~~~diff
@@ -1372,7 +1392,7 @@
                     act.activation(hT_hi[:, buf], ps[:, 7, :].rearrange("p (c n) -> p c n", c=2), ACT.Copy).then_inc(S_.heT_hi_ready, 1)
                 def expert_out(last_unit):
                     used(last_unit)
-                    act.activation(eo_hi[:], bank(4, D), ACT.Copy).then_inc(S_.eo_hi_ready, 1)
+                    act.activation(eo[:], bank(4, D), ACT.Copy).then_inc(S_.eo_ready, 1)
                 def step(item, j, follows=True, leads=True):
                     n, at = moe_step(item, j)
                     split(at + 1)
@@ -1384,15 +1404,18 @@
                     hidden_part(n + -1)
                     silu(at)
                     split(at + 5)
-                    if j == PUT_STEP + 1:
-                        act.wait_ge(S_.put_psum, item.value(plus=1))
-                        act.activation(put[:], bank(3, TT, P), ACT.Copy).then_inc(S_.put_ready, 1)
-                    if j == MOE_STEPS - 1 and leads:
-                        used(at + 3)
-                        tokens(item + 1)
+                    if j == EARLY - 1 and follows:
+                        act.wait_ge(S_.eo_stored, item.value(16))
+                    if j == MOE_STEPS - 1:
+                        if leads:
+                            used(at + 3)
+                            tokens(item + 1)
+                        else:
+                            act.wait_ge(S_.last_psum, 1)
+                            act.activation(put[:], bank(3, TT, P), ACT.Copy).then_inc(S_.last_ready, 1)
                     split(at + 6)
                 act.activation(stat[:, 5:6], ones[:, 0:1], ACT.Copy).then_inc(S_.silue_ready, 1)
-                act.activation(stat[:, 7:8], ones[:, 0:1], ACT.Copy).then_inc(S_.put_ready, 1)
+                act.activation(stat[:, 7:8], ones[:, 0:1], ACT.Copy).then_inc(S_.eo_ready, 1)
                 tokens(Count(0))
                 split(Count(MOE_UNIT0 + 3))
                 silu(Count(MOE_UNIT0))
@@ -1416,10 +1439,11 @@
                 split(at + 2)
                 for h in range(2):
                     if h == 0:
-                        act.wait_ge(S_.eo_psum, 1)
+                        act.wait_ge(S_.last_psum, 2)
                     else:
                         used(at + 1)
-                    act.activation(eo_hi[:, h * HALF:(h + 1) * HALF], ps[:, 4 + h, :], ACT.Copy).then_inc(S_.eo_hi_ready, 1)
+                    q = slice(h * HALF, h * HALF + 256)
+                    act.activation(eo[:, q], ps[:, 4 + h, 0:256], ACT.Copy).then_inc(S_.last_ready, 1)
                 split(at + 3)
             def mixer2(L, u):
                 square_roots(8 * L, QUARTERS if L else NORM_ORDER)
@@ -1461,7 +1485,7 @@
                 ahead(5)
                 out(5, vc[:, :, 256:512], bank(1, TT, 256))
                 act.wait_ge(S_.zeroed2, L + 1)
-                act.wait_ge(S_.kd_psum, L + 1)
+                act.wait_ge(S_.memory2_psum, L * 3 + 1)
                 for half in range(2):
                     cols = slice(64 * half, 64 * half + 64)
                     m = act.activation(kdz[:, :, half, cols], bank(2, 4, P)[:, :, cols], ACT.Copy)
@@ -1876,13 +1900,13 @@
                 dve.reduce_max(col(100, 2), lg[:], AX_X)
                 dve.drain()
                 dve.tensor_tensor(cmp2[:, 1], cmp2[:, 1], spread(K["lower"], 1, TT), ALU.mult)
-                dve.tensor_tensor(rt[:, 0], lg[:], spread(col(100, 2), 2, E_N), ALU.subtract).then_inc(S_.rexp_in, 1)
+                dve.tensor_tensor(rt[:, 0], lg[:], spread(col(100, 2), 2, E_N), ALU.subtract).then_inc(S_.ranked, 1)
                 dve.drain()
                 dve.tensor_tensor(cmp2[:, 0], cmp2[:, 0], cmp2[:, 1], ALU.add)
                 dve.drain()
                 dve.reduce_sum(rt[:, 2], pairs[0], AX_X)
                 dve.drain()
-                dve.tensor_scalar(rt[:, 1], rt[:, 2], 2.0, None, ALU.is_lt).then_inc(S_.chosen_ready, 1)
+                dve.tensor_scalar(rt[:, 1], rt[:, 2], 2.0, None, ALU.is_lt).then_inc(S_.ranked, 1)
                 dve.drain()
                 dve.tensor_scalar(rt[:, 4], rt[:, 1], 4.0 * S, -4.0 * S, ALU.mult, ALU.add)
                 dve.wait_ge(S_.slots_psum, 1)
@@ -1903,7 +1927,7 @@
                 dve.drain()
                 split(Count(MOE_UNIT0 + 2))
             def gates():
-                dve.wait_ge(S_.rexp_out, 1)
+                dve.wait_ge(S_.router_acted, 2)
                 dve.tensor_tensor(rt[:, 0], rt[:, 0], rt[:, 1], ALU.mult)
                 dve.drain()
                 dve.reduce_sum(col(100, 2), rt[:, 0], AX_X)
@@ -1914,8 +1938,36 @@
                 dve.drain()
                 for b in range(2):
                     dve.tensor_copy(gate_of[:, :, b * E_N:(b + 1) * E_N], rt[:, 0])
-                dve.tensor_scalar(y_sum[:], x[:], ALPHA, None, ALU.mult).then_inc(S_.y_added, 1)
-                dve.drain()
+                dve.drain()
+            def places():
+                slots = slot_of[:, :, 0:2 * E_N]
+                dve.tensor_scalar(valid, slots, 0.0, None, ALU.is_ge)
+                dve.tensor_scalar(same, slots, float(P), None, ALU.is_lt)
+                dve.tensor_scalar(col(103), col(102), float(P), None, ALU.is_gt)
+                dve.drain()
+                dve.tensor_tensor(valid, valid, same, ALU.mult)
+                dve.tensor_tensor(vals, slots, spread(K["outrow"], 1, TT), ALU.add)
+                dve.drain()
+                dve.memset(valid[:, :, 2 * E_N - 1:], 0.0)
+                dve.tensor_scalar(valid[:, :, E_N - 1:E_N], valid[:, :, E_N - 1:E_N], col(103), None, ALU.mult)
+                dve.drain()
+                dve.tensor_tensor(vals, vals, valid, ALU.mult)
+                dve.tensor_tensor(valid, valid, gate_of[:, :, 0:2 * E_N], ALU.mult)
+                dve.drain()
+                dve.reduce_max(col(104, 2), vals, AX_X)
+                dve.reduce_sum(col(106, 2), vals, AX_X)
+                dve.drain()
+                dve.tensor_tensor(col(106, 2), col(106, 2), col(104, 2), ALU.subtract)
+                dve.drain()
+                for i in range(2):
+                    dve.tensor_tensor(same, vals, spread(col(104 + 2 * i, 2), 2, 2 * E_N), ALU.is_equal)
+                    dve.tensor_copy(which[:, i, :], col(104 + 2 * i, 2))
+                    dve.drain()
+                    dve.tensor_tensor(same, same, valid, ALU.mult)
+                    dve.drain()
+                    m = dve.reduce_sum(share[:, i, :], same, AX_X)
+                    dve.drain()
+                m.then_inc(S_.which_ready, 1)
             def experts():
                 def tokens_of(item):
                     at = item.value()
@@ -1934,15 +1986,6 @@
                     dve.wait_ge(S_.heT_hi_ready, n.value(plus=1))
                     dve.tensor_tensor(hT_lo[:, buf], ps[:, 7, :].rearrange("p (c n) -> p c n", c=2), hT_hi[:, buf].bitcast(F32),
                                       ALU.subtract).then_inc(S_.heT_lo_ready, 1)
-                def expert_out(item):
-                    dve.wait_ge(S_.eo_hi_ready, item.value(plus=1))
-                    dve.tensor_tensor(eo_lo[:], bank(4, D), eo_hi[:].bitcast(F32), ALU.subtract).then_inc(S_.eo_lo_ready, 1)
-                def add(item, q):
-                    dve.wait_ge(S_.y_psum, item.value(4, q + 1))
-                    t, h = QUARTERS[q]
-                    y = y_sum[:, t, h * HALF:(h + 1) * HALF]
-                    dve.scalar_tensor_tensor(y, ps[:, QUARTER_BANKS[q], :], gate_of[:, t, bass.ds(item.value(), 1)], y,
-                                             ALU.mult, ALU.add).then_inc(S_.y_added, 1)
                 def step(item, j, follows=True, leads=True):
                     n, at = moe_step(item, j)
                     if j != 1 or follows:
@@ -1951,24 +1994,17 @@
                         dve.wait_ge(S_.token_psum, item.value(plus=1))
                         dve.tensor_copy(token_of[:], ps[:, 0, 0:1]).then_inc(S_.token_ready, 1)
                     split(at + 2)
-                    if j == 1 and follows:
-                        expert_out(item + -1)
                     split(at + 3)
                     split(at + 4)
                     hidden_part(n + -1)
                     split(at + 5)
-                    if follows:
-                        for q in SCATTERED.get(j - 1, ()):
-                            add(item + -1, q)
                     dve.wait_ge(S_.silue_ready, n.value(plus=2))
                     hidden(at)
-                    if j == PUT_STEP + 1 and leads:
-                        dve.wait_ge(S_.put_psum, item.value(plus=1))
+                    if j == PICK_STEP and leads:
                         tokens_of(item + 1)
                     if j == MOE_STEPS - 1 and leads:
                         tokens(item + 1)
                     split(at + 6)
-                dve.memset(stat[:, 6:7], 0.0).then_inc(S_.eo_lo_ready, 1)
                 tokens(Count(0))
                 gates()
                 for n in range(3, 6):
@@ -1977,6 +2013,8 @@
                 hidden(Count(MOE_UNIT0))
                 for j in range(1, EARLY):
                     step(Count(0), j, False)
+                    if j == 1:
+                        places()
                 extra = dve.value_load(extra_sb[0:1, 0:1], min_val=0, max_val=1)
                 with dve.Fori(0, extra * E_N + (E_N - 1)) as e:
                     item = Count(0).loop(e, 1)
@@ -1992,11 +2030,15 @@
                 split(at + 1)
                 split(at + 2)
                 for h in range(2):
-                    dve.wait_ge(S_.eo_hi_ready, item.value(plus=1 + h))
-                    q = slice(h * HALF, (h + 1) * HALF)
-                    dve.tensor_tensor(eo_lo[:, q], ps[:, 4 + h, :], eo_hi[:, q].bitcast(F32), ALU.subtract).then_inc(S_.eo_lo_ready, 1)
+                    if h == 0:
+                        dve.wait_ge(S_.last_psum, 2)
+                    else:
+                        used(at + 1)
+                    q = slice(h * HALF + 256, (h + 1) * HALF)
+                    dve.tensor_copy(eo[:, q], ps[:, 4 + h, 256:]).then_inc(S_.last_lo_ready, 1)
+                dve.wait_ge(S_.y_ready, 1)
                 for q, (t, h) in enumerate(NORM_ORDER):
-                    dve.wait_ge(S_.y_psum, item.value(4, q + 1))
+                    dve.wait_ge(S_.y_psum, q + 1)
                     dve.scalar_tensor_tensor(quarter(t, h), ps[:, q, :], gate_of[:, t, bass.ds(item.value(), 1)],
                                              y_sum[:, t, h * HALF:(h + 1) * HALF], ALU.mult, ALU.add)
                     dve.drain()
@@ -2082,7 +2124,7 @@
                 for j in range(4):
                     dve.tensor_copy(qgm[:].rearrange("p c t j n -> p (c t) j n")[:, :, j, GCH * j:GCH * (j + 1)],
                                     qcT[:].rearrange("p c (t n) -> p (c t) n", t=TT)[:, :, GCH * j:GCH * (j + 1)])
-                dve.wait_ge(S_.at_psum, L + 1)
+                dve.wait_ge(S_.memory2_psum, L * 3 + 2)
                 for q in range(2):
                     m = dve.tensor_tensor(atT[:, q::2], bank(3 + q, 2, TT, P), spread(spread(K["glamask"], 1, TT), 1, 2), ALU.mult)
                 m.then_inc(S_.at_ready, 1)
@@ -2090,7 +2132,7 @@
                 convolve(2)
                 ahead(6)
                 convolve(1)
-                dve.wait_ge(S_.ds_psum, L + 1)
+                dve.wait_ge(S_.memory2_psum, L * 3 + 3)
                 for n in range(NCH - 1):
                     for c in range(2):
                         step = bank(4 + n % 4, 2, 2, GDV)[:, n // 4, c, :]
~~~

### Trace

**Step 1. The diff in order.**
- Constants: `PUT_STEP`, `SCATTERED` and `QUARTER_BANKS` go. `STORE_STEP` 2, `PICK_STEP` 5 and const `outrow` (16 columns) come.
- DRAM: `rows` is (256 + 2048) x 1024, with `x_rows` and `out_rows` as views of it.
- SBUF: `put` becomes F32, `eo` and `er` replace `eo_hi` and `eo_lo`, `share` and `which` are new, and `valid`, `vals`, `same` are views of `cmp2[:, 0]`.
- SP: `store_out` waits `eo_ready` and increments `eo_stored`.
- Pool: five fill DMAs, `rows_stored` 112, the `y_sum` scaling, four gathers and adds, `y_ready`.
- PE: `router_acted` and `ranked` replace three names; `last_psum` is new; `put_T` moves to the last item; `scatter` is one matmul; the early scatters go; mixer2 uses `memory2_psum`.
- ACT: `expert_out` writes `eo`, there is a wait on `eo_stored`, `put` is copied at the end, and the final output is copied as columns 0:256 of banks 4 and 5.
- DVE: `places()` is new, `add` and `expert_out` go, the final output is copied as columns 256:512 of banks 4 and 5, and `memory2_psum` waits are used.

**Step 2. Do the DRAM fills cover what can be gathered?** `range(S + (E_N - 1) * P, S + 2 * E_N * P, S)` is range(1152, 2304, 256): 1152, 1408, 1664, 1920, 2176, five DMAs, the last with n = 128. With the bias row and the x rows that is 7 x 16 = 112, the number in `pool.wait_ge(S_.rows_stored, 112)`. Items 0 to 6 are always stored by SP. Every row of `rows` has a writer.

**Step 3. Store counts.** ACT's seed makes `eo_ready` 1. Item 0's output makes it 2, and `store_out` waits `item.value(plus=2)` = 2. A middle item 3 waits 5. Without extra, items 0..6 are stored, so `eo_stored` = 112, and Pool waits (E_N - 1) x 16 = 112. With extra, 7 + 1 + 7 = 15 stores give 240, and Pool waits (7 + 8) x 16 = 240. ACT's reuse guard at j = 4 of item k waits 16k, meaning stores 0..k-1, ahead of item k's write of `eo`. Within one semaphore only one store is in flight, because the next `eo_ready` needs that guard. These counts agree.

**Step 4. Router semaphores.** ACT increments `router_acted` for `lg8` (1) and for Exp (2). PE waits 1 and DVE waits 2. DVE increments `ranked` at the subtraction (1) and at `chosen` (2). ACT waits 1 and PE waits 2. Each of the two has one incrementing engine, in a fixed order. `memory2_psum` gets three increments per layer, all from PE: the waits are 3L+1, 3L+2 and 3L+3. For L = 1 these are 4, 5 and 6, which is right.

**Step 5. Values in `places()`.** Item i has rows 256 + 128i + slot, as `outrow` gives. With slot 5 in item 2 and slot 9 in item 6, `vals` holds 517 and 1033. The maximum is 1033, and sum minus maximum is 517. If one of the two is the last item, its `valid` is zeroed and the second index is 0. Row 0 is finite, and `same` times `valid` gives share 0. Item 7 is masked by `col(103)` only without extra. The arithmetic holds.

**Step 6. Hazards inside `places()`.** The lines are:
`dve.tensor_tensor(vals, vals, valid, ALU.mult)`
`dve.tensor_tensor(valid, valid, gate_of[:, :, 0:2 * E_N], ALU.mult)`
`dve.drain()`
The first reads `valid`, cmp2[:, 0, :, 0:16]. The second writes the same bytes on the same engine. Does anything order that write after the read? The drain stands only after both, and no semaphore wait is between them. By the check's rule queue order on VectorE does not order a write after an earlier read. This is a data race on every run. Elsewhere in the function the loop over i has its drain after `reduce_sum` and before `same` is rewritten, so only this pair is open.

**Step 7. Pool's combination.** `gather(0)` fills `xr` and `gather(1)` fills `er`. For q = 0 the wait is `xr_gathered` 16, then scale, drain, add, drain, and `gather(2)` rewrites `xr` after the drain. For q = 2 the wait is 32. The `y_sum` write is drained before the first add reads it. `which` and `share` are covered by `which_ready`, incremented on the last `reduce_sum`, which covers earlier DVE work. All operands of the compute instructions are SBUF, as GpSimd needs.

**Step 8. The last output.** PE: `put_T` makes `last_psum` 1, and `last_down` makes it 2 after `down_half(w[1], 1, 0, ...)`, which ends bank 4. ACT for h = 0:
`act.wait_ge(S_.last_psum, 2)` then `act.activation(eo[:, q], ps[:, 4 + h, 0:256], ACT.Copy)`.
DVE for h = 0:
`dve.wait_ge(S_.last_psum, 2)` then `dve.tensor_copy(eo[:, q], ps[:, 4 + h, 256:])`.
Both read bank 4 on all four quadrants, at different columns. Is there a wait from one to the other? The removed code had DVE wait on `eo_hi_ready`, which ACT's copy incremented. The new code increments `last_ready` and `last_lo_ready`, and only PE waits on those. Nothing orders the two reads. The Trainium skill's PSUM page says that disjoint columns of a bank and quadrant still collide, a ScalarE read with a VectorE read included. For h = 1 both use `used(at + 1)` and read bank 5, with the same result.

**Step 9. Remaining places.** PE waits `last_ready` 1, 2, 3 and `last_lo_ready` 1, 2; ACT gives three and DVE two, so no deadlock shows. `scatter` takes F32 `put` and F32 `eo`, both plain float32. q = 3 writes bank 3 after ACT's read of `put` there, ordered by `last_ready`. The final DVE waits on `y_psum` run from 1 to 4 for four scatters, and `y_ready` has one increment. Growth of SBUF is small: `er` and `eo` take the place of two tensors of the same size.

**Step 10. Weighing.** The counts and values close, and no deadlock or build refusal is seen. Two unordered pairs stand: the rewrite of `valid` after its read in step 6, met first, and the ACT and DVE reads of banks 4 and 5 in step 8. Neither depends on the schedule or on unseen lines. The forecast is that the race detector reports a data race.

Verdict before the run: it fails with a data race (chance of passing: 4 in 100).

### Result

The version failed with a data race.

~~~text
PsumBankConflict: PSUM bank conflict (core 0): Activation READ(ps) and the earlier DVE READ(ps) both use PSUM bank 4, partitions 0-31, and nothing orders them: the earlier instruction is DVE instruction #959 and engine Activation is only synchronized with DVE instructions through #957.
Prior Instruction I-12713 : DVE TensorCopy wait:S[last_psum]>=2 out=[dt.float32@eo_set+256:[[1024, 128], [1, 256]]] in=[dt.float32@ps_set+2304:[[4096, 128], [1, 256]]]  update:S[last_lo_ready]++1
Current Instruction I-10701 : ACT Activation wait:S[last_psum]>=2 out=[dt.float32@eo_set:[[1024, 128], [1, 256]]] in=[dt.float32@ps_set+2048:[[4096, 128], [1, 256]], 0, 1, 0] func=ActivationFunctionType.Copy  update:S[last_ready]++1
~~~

TASK DETAILS: What is needed is a verbatim copy of every line in the records above from the one containing "- Pool: five" down to the one containing "These counts agree.", both included, and nothing more.

SOLUTION TO THIS EXERCISE:
- Pool: five fill DMAs, `rows_stored` 112, the `y_sum` scaling, four gathers and adds, `y_ready`.
- PE: `router_acted` and `ranked` replace three names; `last_psum` is new; `put_T` moves to the last item; `scatter` is one matmul; the early scatters go; mixer2 uses `memory2_psum`.
- ACT: `expert_out` writes `eo`, there is a wait on `eo_stored`, `put` is copied at the end, and the final output is copied as columns 0:256 of banks 4 and 5.
- DVE: `places()` is new, `add` and `expert_out` go, the final output is copied as columns 256:512 of banks 4 and 5, and `memory2_psum` waits are used.

**Step 2. Do the DRAM fills cover what can be gathered?** `range(S + (E_N - 1) * P, S + 2 * E_N * P, S)` is range(1152, 2304, 256): 1152, 1408, 1664, 1920, 2176, five DMAs, the last with n = 128. With the bias row and the x rows that is 7 x 16 = 112, the number in `pool.wait_ge(S_.rows_stored, 112)`. Items 0 to 6 are always stored by SP. Every row of `rows` has a writer.

**Step 3. Store counts.** ACT's seed makes `eo_ready` 1. Item 0's output makes it 2, and `store_out` waits `item.value(plus=2)` = 2. A middle item 3 waits 5. Without extra, items 0..6 are stored, so `eo_stored` = 112, and Pool waits (E_N - 1) x 16 = 112. With extra, 7 + 1 + 7 = 15 stores give 240, and Pool waits (7 + 8) x 16 = 240. ACT's reuse guard at j = 4 of item k waits 16k, meaning stores 0..k-1, ahead of item k's write of `eo`. Within one semaphore only one store is in flight, because the next `eo_ready` needs that guard. These counts agree.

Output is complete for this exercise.